[Records drawn from a dataset]
____________

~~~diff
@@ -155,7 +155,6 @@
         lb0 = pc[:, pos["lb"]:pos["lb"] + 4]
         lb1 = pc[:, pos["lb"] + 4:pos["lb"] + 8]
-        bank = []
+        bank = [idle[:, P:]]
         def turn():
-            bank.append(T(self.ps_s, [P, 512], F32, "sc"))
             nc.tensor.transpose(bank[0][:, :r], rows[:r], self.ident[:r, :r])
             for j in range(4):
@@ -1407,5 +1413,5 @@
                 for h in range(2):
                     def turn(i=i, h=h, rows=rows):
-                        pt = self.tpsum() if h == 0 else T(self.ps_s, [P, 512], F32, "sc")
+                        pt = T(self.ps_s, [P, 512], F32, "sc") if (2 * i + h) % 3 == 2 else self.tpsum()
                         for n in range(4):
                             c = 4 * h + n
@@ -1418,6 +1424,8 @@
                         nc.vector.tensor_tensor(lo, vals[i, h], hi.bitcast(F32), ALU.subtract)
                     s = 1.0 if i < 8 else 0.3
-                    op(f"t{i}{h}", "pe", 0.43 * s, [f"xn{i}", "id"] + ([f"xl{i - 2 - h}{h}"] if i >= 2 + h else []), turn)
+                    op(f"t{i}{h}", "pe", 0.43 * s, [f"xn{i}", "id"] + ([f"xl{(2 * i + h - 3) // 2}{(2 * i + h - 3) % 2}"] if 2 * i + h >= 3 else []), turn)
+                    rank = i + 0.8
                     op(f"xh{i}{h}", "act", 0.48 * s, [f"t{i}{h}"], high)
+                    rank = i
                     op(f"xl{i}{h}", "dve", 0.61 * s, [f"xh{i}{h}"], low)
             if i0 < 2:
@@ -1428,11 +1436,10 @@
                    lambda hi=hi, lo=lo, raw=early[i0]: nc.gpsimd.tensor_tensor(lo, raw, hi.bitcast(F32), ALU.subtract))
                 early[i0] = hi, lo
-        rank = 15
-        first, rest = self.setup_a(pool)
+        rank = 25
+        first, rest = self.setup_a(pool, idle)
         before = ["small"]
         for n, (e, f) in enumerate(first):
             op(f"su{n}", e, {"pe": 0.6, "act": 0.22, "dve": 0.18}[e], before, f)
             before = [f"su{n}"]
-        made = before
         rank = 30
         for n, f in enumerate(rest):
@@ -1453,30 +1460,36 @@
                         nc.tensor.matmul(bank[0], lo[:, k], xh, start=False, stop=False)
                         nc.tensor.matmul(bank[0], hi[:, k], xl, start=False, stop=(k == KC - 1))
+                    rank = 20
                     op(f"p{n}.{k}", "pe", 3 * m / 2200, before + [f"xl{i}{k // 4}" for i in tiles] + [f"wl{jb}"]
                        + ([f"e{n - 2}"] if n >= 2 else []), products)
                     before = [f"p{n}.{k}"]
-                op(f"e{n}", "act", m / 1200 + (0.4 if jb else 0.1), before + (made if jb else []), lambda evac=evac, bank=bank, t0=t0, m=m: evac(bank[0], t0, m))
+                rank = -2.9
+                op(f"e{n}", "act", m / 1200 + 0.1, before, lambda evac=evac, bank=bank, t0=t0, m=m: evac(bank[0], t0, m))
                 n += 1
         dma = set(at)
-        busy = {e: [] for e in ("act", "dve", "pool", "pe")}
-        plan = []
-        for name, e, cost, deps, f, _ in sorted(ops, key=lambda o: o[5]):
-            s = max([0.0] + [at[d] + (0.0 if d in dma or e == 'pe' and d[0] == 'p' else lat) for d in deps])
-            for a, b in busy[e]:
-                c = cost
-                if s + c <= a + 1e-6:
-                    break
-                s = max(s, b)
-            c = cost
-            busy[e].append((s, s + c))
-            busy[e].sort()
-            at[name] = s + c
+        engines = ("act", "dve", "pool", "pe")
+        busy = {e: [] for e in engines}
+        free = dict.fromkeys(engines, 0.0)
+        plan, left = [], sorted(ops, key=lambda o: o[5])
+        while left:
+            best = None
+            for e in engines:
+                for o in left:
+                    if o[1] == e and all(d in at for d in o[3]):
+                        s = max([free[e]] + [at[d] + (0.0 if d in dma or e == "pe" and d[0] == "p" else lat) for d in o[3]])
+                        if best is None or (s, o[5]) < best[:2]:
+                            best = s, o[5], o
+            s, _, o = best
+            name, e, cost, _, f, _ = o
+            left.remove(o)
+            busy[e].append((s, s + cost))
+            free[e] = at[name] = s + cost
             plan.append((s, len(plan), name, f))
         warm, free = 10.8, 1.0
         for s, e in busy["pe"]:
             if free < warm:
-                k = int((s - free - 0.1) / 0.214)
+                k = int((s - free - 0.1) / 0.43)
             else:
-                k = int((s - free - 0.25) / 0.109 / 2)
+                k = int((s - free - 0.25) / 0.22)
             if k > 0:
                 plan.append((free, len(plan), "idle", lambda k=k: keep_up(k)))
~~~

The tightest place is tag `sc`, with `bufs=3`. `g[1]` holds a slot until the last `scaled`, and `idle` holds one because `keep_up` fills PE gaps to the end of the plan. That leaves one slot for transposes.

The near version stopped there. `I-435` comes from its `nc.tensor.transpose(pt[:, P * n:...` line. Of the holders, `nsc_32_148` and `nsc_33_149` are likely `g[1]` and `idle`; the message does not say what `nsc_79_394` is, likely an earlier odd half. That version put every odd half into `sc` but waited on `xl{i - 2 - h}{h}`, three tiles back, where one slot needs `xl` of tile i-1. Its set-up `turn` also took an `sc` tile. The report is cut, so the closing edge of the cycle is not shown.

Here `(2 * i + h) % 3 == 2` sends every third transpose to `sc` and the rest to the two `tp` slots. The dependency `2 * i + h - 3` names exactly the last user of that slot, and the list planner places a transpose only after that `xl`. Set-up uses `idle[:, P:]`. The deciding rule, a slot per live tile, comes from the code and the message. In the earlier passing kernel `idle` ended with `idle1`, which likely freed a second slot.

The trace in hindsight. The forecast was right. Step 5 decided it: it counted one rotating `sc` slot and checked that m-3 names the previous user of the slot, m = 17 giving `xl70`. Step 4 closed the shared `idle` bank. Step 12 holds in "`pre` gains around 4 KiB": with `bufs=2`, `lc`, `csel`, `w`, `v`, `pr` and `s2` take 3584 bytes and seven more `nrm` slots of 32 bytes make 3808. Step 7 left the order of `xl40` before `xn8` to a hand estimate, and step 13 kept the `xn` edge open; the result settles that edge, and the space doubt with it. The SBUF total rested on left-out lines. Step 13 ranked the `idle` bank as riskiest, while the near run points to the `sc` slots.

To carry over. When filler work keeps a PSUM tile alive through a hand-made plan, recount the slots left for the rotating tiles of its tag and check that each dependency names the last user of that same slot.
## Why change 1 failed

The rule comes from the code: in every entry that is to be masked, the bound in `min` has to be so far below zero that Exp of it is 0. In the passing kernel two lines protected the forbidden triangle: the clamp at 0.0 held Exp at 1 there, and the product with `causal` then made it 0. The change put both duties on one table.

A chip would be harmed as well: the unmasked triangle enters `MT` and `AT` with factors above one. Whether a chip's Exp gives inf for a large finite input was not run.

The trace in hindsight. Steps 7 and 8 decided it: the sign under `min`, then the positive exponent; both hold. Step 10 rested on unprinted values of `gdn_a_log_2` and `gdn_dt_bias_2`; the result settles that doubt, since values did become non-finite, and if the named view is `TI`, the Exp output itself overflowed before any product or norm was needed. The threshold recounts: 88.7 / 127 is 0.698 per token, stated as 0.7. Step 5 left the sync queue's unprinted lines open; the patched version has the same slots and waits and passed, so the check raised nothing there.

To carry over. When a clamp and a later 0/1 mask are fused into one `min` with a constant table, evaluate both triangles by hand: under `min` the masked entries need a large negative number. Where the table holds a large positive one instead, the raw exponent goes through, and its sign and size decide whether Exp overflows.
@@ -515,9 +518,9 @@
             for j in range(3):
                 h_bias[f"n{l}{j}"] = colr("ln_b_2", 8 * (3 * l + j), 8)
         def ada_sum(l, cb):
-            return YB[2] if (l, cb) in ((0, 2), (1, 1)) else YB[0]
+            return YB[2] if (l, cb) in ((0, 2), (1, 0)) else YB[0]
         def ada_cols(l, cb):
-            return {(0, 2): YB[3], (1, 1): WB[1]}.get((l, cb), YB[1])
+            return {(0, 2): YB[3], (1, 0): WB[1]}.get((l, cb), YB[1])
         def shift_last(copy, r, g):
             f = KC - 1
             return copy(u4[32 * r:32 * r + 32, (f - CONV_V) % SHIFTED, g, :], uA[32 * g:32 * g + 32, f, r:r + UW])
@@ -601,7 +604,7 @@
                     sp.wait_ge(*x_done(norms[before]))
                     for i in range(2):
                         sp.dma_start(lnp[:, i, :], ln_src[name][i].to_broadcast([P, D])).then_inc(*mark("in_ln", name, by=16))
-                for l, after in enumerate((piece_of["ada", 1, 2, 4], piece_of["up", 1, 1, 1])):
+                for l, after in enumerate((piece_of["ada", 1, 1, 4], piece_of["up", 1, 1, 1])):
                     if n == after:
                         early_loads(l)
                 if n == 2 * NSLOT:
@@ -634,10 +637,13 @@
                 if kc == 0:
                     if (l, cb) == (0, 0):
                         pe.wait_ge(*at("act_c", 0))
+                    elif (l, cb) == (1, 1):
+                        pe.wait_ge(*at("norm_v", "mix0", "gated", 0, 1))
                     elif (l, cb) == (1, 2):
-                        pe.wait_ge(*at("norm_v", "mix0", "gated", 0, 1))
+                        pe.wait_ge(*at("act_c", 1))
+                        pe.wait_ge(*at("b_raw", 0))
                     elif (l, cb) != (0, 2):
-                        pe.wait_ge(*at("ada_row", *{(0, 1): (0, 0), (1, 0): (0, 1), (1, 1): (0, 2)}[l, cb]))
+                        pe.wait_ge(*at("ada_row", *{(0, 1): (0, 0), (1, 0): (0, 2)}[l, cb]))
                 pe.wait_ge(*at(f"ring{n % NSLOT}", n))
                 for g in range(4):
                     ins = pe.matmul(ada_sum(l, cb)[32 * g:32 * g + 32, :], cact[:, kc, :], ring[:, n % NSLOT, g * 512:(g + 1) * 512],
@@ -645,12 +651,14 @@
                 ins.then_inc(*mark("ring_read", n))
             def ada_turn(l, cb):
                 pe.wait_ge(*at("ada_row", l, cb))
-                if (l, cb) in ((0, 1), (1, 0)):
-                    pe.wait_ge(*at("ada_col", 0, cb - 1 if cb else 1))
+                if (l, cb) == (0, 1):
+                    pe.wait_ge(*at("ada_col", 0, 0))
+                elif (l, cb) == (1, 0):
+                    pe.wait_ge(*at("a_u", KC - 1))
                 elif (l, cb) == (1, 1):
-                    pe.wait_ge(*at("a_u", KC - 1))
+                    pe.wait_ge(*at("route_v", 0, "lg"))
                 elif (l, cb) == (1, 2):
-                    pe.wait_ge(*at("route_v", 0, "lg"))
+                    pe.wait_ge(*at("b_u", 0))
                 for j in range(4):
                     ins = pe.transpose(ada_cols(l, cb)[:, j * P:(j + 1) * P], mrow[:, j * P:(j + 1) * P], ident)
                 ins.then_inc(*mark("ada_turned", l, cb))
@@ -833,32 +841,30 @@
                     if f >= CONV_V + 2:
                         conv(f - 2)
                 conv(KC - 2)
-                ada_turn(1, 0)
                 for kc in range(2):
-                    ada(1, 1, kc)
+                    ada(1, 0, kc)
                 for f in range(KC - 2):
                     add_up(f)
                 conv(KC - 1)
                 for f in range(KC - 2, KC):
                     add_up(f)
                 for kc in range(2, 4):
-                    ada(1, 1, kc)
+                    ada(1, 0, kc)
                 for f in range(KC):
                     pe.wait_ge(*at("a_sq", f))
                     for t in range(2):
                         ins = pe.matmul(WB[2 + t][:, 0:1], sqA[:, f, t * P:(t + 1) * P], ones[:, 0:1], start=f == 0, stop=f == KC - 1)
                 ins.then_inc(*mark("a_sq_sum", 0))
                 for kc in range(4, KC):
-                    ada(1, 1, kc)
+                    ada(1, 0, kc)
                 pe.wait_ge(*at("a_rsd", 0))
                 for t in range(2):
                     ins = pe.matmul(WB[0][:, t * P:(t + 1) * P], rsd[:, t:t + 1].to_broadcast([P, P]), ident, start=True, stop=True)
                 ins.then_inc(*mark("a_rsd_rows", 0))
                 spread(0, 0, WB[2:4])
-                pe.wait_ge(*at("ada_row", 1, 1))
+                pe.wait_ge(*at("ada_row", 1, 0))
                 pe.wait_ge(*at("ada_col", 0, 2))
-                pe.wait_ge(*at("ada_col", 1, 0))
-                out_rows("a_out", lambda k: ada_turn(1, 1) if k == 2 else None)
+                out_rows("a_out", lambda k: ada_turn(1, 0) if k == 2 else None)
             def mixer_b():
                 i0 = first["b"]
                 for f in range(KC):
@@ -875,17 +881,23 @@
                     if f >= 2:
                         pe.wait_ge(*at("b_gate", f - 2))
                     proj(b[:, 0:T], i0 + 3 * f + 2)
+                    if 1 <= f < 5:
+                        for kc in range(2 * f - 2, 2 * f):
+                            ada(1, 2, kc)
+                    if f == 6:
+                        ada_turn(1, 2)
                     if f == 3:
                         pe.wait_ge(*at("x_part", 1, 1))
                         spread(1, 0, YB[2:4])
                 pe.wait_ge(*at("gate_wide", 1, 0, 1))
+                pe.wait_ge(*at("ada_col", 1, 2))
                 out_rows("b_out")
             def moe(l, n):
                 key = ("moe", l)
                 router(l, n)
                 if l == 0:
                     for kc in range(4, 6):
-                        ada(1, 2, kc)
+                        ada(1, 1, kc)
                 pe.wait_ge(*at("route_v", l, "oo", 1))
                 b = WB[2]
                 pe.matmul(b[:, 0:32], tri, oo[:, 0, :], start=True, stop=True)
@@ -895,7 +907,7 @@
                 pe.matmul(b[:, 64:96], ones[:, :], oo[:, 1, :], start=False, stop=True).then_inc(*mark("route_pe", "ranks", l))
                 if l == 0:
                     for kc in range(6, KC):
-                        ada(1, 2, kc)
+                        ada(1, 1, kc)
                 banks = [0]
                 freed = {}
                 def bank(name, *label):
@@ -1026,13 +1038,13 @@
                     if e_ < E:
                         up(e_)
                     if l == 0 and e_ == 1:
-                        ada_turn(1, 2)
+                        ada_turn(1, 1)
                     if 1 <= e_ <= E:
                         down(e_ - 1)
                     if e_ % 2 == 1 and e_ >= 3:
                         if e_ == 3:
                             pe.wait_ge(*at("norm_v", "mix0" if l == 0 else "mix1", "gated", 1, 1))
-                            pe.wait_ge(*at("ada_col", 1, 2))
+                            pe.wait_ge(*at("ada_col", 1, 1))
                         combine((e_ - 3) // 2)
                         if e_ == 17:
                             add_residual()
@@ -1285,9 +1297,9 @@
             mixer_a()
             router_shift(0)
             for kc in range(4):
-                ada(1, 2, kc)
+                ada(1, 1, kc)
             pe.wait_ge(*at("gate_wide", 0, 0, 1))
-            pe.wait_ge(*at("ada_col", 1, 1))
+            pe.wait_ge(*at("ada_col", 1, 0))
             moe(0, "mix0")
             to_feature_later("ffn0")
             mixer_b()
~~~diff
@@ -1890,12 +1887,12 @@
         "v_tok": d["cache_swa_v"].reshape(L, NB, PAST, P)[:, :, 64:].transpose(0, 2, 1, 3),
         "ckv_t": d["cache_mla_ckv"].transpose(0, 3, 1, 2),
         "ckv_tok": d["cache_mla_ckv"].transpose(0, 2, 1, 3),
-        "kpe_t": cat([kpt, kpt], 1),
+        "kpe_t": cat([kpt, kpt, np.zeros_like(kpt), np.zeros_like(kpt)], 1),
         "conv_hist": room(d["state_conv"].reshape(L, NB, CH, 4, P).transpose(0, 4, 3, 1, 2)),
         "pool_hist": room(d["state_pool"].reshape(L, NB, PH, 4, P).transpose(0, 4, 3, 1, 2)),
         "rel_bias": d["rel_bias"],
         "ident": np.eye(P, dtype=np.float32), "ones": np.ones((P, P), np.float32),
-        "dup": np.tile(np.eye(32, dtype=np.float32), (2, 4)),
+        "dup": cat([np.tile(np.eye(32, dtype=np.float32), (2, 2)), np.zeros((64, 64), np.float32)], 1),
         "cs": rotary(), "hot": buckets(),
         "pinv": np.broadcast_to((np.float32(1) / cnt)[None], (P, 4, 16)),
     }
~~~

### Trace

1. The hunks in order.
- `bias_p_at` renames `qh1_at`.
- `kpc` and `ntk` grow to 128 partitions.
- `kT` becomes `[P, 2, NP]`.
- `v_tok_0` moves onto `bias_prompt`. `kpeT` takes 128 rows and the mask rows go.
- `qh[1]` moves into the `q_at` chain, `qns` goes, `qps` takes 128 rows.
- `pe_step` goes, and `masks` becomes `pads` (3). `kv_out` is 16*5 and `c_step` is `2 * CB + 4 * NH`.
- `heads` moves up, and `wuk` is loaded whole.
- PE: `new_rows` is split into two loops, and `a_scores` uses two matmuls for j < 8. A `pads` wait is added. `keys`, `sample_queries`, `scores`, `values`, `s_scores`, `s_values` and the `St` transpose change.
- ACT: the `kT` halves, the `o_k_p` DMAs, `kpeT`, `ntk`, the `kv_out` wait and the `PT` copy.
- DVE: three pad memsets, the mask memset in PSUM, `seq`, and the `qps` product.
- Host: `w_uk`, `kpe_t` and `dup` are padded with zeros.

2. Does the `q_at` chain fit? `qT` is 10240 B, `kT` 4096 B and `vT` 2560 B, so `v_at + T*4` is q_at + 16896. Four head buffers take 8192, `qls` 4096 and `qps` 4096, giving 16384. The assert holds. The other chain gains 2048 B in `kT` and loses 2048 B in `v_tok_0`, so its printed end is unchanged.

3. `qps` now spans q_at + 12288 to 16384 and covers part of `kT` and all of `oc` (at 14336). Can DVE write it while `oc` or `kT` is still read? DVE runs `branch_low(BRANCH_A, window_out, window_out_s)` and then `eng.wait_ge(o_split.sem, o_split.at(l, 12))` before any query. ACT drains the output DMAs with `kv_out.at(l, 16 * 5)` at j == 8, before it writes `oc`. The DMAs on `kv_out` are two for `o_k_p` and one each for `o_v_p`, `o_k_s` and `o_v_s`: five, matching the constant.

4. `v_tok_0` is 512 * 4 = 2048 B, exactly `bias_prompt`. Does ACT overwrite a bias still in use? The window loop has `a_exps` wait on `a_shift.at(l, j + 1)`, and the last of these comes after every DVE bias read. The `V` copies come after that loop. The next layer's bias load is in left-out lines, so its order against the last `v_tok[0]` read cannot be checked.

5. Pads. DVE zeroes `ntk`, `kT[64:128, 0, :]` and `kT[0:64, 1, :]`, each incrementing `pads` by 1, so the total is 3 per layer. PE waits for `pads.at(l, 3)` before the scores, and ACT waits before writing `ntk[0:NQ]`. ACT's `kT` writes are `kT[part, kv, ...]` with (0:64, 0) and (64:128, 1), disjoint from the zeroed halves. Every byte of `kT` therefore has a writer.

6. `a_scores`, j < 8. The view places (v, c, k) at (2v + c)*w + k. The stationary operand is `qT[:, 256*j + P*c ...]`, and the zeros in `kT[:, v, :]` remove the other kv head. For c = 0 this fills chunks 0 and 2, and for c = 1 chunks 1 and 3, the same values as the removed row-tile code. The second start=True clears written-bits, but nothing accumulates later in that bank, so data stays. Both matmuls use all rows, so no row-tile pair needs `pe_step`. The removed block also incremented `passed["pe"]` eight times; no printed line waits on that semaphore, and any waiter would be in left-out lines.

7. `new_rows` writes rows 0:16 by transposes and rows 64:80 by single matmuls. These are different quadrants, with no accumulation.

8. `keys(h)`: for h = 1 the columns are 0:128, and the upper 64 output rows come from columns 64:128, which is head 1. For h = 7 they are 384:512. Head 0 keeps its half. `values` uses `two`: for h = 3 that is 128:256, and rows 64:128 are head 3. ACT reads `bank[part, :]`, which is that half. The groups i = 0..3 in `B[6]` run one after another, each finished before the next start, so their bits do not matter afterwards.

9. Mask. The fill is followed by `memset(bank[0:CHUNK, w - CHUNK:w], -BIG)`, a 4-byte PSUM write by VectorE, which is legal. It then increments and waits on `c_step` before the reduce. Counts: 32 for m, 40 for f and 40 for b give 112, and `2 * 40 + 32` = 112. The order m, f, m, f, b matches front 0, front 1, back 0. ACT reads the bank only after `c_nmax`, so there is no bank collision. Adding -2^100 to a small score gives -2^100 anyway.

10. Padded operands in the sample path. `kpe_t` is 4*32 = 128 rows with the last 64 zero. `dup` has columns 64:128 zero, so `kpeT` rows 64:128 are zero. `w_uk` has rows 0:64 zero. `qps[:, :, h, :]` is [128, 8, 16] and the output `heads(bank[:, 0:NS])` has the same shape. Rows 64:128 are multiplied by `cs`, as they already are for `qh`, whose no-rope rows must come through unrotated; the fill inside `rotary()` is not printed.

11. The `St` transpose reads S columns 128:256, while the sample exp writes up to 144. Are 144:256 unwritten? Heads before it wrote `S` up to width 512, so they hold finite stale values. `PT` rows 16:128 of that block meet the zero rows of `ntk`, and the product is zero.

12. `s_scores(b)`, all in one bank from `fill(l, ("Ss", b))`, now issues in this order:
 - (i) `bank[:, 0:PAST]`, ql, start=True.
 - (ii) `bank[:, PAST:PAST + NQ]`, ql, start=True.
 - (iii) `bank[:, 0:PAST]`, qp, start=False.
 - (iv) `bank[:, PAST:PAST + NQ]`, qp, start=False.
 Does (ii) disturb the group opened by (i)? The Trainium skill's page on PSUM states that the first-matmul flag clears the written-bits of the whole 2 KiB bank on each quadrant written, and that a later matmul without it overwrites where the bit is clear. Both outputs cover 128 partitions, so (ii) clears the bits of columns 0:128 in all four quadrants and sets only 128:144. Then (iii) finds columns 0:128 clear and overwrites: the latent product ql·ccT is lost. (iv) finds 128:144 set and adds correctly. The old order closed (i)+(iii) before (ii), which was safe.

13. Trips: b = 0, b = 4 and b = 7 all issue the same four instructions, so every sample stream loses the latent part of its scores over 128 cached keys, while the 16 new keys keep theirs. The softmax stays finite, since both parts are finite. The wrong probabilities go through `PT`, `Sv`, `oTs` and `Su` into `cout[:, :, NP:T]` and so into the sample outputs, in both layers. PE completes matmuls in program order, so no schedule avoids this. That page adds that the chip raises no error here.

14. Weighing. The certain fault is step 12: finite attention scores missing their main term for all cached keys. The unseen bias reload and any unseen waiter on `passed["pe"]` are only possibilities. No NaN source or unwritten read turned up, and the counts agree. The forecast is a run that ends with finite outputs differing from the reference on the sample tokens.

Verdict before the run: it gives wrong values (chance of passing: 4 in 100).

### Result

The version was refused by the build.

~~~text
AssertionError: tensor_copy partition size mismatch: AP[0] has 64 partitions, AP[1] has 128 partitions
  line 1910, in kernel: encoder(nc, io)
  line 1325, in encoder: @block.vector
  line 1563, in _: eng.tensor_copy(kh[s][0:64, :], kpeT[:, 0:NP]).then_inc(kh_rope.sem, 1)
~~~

____________

Tally every line of the entries that contains the word "whole", and respond with that number only.

## Solution
2